Every line of the data that contains the string "strings" must be copied.

_____

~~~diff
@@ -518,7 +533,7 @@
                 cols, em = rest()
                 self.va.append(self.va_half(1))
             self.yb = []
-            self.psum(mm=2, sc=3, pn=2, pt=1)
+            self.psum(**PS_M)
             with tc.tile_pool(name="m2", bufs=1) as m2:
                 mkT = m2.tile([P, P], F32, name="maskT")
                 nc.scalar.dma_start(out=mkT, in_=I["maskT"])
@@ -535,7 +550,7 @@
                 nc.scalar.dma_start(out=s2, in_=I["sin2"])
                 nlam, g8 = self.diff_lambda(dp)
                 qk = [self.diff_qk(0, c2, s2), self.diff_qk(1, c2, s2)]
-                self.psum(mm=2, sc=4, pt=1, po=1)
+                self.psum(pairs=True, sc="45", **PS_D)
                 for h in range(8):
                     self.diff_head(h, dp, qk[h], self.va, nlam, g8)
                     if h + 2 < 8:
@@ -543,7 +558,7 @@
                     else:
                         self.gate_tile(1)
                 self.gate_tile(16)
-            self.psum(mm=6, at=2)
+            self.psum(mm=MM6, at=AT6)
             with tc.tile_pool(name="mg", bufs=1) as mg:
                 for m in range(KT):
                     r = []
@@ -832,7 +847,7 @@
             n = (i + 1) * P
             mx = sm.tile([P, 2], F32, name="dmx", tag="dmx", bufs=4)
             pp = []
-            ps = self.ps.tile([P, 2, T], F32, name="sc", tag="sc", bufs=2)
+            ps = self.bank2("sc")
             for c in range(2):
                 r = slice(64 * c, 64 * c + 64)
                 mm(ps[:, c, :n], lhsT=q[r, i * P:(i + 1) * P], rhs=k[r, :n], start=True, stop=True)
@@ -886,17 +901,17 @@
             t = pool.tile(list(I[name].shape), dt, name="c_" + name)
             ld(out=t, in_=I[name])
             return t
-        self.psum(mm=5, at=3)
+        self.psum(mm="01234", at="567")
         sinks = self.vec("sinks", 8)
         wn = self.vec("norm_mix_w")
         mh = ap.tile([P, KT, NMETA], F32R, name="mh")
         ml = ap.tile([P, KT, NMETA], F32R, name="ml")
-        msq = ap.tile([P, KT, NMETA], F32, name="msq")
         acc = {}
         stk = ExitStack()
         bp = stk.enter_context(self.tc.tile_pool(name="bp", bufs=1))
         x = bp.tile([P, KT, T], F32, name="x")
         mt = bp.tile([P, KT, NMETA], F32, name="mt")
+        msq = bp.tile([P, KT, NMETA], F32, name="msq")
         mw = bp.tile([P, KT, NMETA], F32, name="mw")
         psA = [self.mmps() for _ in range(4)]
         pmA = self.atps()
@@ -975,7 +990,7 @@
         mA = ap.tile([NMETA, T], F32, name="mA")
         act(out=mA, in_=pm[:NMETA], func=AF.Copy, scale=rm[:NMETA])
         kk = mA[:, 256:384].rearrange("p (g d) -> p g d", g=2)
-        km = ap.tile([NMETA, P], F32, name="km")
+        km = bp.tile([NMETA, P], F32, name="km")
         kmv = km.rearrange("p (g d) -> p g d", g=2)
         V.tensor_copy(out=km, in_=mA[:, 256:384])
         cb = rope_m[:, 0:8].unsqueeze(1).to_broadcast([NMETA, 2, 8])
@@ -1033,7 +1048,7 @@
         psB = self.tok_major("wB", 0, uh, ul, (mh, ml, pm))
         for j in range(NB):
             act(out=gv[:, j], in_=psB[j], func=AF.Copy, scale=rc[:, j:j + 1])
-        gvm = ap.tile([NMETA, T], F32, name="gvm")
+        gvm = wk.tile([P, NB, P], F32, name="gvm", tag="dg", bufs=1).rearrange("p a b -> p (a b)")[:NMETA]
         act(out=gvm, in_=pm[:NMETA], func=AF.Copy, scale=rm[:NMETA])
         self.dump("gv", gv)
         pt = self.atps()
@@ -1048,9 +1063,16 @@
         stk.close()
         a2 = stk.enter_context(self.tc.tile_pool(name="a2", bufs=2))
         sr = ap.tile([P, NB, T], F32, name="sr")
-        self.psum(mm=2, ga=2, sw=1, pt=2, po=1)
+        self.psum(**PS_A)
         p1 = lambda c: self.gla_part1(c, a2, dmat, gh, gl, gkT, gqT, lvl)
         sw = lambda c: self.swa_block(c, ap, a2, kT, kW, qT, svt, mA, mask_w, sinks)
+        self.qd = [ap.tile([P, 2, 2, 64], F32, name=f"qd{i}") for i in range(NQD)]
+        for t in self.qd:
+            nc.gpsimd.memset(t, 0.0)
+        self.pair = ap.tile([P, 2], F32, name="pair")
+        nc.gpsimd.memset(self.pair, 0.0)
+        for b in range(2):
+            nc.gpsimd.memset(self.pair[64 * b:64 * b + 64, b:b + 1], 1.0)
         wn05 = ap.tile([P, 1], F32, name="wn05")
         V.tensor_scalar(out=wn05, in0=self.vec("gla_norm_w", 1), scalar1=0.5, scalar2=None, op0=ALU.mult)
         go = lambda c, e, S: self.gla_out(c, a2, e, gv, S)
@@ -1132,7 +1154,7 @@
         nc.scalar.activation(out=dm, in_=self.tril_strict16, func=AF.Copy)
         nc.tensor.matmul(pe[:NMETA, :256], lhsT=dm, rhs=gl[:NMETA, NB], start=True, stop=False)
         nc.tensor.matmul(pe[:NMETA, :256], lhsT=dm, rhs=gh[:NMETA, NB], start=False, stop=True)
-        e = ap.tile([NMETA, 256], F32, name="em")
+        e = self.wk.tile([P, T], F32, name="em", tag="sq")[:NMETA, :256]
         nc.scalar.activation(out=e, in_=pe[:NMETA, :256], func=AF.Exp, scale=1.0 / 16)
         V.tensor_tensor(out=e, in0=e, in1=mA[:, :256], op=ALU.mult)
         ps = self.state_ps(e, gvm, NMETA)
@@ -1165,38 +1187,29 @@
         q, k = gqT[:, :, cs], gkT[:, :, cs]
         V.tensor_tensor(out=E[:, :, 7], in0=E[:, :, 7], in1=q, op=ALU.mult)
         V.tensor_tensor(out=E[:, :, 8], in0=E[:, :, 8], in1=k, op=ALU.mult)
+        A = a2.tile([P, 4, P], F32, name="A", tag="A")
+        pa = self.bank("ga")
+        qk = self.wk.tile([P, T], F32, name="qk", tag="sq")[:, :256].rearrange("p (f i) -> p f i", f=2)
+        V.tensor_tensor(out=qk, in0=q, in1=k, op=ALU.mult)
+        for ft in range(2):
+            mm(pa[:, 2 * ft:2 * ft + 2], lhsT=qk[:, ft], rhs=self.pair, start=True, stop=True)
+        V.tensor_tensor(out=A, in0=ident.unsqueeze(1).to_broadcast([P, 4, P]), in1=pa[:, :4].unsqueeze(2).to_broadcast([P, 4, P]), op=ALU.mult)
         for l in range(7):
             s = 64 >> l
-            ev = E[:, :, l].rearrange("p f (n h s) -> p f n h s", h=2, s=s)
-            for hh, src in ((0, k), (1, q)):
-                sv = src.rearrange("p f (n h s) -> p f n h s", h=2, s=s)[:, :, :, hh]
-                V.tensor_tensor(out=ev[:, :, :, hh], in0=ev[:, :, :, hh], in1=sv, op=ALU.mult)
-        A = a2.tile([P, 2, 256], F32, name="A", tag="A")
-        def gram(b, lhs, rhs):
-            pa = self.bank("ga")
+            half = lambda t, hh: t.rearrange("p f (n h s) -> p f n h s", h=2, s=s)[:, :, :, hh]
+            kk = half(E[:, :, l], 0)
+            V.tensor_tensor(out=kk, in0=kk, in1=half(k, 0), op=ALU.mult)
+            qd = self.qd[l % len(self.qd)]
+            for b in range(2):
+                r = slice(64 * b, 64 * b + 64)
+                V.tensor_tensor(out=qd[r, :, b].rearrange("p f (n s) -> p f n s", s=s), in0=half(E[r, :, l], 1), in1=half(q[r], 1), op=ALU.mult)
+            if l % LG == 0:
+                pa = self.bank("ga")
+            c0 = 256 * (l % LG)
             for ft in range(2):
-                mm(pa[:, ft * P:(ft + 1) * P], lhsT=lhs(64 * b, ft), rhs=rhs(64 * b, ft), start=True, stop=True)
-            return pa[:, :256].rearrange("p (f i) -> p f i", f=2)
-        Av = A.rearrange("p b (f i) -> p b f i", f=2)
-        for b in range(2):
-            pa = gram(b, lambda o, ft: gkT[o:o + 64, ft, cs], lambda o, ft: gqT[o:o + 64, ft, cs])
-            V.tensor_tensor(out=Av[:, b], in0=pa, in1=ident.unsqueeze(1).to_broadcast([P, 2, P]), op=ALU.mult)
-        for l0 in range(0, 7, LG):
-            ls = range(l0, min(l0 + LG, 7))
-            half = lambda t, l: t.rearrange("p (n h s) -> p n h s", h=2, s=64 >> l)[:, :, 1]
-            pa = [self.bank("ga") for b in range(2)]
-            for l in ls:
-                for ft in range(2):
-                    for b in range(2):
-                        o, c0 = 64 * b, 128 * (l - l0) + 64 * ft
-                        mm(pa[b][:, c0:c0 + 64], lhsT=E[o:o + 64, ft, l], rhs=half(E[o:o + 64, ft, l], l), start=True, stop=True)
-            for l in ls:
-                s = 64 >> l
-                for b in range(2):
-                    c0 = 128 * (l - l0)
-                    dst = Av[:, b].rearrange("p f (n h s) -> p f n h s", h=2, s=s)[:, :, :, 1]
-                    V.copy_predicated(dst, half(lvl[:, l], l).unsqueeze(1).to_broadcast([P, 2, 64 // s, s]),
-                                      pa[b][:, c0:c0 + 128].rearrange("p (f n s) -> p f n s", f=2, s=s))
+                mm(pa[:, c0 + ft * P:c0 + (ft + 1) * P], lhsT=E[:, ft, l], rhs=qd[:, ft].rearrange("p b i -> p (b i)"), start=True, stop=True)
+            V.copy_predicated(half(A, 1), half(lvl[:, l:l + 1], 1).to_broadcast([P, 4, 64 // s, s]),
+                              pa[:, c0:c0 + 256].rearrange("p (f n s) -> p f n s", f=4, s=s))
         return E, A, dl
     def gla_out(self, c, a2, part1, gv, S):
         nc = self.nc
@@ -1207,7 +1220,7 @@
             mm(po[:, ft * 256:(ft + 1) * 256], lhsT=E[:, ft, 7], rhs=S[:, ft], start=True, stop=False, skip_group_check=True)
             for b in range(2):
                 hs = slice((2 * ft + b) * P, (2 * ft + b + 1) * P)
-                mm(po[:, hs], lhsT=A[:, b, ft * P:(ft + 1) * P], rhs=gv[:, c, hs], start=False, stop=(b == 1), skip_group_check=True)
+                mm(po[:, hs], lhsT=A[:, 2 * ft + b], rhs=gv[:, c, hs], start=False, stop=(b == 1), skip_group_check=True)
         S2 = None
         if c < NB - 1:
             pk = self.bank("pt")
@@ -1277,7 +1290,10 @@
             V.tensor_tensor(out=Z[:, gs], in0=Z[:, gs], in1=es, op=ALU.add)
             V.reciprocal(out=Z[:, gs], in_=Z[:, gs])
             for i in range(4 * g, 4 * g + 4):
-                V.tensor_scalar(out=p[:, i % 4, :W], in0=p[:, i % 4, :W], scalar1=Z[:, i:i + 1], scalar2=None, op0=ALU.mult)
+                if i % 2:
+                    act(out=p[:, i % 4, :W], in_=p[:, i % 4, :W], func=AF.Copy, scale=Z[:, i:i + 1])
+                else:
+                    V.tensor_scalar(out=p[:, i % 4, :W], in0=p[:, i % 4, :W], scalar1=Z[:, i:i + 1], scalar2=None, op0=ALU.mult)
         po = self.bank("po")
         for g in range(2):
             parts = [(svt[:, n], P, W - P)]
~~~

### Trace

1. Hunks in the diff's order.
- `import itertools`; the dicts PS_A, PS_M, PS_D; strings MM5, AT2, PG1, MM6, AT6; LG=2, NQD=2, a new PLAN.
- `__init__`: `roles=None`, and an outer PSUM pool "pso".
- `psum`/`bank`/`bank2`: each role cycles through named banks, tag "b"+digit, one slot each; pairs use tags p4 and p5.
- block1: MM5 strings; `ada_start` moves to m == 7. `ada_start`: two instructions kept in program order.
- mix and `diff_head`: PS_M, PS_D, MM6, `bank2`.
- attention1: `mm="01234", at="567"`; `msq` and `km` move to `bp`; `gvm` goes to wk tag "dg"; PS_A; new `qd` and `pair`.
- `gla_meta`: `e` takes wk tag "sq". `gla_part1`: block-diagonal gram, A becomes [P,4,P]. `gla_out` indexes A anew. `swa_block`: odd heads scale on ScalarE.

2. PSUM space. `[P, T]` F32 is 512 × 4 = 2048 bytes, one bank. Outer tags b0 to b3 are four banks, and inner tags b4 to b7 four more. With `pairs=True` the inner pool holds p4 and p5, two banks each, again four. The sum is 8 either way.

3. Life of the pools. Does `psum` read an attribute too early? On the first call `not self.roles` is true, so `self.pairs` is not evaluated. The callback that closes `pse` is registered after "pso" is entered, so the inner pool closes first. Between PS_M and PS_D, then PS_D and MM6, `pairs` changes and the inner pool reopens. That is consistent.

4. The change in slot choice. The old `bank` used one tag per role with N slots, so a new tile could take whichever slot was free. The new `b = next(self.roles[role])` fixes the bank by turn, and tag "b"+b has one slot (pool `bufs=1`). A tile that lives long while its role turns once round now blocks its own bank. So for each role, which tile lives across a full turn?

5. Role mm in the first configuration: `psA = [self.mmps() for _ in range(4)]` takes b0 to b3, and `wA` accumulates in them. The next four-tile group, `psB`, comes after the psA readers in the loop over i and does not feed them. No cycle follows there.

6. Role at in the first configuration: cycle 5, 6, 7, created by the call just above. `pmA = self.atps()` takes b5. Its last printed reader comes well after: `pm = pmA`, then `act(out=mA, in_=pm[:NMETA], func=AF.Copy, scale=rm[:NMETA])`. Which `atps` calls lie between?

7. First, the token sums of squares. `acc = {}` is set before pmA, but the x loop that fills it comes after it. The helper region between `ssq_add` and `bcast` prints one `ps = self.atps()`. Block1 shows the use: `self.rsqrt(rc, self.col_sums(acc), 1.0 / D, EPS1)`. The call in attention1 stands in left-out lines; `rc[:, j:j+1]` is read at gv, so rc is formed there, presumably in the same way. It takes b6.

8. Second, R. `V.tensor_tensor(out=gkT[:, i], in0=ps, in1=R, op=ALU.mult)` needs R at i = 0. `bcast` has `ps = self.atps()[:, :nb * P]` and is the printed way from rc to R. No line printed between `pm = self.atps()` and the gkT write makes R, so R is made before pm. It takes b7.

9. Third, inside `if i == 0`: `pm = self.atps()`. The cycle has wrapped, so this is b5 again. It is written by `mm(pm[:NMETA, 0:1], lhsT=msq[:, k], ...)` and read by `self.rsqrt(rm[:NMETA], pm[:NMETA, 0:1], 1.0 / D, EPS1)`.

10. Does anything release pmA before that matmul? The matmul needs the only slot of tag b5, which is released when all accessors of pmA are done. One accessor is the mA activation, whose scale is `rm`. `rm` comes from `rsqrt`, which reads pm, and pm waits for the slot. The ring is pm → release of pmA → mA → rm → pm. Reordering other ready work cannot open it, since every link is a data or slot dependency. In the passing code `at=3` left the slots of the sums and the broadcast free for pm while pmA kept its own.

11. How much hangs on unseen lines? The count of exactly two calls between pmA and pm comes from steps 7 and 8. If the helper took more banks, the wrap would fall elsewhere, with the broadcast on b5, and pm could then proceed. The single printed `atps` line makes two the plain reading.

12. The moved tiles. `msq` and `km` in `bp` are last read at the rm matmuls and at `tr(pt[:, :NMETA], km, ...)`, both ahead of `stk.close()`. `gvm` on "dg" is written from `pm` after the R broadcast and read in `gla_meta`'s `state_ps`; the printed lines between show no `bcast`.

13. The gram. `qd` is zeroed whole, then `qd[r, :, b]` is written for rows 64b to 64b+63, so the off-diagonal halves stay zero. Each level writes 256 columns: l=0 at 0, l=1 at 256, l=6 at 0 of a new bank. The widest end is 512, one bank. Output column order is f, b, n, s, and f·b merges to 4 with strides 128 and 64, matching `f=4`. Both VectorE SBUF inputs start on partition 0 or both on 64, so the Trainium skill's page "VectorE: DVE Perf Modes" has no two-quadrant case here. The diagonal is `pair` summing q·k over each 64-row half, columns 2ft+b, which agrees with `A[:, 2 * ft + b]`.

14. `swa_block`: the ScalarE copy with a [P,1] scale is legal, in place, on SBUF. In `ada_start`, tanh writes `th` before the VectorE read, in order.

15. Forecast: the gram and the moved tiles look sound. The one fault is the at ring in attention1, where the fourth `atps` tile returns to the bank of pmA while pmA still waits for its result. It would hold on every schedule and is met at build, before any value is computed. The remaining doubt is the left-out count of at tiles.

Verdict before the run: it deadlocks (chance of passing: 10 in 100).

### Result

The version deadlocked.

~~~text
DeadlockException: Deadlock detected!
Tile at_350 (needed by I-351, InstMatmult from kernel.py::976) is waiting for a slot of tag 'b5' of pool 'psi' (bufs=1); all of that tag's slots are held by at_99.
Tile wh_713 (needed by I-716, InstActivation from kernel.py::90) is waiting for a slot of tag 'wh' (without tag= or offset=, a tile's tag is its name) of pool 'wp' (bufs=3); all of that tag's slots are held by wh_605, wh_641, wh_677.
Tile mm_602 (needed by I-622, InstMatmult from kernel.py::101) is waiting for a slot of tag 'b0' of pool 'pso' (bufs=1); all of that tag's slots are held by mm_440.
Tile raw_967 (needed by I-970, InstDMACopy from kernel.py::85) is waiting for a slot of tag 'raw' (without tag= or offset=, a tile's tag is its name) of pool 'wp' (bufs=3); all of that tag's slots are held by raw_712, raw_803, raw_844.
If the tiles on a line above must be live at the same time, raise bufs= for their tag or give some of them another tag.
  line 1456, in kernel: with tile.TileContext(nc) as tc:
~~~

_____

THE COMPLETED TASK:
- `import itertools`; the dicts PS_A, PS_M, PS_D; strings MM5, AT2, PG1, MM6, AT6; LG=2, NQD=2, a new PLAN.
- block1: MM5 strings; `ada_start` moves to m == 7. `ada_start`: two instructions kept in program order.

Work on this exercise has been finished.